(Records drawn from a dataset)
----

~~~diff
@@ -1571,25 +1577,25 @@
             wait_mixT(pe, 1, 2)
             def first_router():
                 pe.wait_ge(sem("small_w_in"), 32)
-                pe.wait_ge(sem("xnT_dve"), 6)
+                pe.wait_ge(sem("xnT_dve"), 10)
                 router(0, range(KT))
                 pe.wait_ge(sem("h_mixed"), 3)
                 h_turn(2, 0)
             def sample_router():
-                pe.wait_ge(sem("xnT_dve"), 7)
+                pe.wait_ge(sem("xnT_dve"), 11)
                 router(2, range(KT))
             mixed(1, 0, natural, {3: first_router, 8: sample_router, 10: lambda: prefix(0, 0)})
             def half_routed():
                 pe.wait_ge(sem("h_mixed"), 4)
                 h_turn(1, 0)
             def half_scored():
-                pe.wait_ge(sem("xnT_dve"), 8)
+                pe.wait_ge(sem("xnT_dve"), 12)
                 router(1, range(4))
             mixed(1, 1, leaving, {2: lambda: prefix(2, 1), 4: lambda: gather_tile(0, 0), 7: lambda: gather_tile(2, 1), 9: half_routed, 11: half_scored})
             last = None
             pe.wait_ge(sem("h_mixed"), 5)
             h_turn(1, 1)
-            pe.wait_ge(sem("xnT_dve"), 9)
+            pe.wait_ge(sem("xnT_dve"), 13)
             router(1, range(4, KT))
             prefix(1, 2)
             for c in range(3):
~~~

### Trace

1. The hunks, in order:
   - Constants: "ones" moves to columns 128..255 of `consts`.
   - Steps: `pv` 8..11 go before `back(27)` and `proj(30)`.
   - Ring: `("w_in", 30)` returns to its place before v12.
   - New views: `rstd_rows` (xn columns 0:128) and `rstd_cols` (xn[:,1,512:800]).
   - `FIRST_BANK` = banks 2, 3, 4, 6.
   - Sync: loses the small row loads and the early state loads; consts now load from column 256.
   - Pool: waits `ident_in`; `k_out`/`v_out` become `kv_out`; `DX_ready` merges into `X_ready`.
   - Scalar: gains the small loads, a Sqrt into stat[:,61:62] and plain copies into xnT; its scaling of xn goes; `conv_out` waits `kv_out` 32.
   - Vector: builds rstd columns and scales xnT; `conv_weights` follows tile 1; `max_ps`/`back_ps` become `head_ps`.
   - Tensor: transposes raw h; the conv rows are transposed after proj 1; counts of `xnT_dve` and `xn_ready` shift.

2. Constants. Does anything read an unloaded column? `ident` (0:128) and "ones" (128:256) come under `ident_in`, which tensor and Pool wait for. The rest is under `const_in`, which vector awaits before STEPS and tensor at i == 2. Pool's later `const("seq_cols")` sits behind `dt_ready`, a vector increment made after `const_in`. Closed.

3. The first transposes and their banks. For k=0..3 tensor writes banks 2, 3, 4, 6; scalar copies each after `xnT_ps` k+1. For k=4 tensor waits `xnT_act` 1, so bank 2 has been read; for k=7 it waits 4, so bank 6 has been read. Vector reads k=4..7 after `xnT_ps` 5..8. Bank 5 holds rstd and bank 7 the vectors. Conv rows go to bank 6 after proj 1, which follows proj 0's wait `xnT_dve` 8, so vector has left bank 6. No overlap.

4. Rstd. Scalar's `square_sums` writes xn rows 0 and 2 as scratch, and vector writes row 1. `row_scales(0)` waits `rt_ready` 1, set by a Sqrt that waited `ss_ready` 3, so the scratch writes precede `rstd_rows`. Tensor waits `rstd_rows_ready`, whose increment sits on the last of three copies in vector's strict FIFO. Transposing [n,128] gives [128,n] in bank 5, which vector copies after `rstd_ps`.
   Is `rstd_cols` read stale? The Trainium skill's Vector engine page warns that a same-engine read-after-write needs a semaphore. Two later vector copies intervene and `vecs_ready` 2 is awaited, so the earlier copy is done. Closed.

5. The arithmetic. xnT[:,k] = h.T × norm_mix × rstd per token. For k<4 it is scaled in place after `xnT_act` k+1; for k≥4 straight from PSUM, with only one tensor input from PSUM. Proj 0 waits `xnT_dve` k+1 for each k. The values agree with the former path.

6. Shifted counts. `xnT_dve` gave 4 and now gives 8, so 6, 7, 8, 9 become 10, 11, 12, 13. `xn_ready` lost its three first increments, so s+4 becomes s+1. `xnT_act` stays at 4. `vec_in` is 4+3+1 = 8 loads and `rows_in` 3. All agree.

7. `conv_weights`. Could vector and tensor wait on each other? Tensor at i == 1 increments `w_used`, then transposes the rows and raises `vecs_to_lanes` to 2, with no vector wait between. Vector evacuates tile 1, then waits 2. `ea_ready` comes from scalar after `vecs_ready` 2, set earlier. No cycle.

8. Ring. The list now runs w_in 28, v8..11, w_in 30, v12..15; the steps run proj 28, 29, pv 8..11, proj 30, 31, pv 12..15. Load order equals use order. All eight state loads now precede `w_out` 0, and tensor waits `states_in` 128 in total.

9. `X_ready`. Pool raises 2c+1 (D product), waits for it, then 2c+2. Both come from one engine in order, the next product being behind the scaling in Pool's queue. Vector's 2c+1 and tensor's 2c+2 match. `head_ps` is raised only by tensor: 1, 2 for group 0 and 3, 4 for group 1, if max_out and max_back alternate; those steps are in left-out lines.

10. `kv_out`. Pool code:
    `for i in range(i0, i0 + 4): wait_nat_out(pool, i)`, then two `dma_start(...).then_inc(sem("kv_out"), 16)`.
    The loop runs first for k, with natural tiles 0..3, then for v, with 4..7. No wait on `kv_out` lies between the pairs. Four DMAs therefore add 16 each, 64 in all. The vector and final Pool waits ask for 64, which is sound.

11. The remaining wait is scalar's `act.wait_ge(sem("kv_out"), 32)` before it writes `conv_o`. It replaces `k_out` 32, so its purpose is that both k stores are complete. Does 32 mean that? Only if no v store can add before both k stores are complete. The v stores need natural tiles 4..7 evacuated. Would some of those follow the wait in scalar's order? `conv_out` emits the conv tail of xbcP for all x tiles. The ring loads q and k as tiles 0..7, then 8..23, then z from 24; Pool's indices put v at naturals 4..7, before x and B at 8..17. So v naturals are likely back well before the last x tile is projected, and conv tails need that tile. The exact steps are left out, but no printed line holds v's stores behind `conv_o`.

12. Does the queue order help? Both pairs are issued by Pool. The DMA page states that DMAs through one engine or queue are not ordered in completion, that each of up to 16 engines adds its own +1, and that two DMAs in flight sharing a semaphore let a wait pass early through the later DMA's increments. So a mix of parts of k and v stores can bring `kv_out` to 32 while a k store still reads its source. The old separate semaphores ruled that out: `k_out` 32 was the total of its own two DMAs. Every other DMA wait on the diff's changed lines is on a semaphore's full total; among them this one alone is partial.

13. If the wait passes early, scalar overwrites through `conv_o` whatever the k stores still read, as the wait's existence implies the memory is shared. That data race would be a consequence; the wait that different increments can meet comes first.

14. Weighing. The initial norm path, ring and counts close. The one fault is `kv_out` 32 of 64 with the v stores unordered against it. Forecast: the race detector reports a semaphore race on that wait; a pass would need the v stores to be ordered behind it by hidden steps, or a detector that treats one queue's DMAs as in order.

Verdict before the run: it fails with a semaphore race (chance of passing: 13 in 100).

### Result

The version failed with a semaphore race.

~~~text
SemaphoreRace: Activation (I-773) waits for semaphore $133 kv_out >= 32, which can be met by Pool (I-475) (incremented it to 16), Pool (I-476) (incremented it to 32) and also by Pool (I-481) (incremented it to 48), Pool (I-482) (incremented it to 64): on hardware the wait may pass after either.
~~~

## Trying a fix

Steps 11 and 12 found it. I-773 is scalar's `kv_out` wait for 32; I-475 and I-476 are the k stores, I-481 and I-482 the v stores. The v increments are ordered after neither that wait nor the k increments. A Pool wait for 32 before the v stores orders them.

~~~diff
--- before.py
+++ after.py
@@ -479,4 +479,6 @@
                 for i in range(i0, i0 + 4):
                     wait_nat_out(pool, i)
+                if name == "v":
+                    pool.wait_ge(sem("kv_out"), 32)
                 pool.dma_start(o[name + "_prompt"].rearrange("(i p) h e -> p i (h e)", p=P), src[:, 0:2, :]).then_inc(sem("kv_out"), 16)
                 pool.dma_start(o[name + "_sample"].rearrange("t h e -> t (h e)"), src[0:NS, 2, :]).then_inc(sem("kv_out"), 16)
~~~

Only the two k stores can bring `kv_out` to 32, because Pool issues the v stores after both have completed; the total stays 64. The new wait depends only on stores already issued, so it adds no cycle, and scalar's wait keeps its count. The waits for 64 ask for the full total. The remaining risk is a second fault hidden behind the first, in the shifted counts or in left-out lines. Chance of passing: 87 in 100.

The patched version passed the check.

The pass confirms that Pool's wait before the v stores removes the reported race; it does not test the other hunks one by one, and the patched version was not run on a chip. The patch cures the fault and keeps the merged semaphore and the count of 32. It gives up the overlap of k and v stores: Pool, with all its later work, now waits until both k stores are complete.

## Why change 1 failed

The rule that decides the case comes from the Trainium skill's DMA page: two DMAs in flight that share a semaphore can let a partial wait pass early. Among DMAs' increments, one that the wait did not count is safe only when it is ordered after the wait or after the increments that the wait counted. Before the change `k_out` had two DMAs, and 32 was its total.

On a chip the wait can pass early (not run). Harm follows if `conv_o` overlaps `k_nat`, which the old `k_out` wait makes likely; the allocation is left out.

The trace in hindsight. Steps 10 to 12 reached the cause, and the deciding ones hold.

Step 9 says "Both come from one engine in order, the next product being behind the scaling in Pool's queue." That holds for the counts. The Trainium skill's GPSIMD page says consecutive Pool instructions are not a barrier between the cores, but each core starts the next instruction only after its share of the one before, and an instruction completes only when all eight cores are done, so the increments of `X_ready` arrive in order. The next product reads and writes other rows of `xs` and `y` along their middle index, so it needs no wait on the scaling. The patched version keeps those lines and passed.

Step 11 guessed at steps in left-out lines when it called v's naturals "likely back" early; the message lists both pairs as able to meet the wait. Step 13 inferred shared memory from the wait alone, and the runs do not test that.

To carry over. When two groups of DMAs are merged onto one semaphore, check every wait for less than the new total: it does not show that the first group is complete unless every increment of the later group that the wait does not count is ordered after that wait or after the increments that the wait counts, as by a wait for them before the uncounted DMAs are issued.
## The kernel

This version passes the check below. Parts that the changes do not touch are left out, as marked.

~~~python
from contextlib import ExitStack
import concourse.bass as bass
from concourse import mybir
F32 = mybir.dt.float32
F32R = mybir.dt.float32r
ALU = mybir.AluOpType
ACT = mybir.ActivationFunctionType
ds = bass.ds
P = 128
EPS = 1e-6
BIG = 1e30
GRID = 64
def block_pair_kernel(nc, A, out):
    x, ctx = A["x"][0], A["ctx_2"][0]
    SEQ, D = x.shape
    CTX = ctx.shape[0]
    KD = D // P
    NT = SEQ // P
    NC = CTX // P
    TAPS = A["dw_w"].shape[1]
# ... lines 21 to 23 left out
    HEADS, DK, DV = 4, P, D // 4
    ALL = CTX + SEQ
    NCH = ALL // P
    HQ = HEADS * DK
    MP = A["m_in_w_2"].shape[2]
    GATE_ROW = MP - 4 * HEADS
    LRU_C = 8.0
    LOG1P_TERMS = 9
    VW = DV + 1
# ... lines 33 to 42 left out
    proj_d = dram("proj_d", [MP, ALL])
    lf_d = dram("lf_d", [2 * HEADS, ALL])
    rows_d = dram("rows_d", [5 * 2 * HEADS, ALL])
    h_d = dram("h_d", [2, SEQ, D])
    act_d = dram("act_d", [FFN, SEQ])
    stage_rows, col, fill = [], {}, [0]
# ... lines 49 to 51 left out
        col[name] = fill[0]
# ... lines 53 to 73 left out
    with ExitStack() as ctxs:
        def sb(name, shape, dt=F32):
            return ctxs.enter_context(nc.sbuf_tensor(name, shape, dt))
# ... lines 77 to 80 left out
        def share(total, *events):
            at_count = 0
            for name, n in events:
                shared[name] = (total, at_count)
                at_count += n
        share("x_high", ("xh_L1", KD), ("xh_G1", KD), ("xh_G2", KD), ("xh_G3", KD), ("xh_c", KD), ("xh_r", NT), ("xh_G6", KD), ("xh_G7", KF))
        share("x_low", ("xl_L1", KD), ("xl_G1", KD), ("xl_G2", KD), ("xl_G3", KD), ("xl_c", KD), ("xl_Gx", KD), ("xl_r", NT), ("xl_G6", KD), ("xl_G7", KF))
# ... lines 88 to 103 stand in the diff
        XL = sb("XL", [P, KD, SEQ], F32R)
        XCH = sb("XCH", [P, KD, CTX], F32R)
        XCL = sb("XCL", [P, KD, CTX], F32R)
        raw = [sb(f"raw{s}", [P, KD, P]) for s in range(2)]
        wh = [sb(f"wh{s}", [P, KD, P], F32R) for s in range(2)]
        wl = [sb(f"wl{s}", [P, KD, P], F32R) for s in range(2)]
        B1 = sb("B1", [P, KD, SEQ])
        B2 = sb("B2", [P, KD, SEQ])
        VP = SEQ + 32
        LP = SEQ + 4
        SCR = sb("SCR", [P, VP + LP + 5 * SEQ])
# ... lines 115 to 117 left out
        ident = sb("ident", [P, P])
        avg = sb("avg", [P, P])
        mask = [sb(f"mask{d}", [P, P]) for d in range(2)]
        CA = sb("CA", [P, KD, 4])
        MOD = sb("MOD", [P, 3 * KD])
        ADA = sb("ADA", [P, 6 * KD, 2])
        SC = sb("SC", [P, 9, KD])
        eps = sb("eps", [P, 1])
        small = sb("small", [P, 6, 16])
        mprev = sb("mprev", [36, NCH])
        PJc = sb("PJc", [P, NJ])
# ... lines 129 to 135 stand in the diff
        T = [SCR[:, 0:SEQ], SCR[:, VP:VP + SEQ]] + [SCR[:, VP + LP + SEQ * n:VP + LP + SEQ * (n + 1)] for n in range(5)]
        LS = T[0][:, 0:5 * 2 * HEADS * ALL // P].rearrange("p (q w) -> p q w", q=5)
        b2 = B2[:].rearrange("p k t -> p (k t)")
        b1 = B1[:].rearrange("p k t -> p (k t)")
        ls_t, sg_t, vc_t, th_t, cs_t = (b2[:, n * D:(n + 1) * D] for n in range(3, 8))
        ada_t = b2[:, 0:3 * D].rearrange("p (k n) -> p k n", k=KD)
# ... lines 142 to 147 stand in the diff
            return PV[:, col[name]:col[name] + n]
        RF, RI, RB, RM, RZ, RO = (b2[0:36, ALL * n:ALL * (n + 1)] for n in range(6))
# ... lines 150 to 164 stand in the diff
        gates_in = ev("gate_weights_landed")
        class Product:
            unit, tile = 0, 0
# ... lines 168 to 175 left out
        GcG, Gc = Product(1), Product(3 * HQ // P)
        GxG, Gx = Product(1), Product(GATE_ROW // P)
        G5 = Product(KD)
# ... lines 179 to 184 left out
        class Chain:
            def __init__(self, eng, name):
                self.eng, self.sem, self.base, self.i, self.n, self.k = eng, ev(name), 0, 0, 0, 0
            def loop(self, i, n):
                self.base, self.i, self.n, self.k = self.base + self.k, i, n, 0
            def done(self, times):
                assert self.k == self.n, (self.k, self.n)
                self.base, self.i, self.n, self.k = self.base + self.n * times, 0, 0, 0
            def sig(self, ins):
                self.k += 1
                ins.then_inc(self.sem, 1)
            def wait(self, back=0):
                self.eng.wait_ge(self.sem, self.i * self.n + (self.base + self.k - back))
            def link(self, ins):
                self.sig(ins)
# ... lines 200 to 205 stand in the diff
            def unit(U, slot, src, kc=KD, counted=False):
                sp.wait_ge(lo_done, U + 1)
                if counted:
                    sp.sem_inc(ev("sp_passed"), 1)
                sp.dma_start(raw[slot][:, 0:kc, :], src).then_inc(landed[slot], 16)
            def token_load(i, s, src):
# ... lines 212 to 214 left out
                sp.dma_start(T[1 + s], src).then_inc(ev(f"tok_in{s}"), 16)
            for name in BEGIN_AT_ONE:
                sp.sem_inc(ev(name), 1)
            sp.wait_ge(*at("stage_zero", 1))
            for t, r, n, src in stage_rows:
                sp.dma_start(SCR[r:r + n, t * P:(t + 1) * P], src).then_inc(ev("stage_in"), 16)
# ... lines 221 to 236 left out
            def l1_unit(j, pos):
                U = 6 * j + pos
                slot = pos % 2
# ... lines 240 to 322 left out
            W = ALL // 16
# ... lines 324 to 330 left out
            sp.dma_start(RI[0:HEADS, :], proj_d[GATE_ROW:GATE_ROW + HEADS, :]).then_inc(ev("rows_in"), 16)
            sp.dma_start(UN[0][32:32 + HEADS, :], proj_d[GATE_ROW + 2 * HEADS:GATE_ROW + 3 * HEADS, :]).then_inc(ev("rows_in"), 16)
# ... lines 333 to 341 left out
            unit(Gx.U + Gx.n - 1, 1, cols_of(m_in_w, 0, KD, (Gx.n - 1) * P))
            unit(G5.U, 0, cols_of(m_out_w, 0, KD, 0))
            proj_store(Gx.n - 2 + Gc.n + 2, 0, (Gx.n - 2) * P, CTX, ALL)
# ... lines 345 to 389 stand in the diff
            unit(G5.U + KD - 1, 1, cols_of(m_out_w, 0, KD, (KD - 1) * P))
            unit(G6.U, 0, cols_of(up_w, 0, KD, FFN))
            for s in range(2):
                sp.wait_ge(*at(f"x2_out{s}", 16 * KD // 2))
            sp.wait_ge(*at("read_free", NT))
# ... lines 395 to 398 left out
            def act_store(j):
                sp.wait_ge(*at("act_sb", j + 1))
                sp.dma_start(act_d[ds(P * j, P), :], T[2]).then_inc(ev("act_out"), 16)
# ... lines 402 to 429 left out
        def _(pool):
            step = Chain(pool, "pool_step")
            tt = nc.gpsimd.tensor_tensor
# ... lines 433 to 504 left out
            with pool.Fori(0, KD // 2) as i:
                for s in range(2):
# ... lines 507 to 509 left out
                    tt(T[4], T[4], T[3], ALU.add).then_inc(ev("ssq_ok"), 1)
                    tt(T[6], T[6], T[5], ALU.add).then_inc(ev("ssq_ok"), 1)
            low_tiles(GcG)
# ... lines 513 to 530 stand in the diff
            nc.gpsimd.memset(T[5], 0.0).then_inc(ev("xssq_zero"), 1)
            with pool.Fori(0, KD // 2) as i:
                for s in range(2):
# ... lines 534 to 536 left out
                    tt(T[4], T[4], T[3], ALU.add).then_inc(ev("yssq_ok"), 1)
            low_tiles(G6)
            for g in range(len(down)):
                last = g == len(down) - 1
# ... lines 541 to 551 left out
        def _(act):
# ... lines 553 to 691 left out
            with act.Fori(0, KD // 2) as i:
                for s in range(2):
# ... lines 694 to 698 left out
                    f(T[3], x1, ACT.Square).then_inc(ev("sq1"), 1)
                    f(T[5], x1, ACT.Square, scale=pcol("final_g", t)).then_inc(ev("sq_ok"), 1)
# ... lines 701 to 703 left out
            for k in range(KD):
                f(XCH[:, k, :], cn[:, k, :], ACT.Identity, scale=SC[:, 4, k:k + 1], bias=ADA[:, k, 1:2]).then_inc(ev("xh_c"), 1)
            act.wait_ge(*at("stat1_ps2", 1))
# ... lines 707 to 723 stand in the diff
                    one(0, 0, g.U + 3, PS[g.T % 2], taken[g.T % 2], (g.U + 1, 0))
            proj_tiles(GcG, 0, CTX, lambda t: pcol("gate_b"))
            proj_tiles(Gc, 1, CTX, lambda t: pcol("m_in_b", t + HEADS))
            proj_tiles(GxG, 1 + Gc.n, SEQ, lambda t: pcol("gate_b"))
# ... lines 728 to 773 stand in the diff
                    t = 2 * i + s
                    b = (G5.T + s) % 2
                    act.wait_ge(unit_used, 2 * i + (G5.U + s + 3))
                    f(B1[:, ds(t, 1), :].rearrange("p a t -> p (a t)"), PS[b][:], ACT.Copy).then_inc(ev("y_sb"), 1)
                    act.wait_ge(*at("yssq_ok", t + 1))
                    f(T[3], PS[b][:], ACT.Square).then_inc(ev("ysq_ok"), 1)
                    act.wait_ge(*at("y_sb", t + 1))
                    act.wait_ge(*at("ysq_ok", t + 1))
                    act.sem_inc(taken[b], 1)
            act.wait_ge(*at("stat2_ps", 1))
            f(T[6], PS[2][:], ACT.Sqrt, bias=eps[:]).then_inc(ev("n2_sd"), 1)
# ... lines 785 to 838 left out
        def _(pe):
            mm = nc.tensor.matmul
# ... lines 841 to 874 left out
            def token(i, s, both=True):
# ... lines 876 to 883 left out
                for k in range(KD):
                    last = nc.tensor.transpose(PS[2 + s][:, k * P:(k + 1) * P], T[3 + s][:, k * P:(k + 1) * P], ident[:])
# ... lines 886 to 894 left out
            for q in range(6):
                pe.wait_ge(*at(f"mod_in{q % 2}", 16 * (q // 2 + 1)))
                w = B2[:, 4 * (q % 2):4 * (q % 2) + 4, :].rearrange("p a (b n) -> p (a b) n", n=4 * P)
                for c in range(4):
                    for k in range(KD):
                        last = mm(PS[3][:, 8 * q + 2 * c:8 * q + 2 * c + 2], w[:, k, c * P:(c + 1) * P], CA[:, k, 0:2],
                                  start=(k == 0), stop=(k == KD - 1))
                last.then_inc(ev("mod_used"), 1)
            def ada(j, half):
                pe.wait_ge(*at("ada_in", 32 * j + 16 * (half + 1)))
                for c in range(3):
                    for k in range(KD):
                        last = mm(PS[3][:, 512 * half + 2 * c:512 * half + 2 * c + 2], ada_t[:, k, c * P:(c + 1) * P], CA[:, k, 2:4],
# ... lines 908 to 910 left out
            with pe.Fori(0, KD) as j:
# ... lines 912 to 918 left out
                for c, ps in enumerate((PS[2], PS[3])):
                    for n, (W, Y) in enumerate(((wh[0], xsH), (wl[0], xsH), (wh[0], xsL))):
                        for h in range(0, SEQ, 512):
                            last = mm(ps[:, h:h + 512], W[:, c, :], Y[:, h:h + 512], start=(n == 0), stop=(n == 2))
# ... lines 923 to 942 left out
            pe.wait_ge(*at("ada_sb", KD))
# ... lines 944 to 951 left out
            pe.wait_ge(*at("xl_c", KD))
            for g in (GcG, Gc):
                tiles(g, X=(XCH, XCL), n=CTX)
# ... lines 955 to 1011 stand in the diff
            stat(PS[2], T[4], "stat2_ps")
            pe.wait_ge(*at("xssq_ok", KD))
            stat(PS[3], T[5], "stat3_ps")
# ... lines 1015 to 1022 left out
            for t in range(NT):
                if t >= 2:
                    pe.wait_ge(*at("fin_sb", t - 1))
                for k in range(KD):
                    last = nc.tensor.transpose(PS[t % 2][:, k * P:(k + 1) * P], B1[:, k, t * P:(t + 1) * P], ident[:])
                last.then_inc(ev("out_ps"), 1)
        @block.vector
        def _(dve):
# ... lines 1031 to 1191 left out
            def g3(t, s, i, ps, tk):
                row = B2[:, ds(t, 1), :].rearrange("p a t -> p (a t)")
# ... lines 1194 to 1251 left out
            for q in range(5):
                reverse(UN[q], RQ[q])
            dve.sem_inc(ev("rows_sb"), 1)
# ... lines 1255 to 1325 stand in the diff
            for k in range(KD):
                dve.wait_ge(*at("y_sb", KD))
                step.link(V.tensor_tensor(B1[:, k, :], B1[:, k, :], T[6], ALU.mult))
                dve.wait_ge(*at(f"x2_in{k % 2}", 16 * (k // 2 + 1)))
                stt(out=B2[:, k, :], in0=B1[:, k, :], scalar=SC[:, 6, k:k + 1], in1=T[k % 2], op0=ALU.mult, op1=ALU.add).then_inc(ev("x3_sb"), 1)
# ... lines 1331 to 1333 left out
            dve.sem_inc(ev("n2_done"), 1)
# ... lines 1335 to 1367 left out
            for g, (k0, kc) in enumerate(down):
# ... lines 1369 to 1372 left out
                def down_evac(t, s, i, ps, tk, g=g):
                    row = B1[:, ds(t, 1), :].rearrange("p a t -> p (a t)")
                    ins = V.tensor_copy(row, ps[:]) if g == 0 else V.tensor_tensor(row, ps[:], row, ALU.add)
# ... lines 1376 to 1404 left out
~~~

----

**DESCRIPTION OF THE TASK**
For the string "into", go through the entries above and copy each line where it occurs.

**WRITTEN SOLUTION**
   - Pool: waits `ident_in`; `k_out`/`v_out` become `kv_out`; `DX_ready` merges into `X_ready`.
   - Scalar: gains the small loads, a Sqrt into stat[:,61:62] and plain copies into xnT; its scaling of xn goes; `conv_out` waits `kv_out` 32.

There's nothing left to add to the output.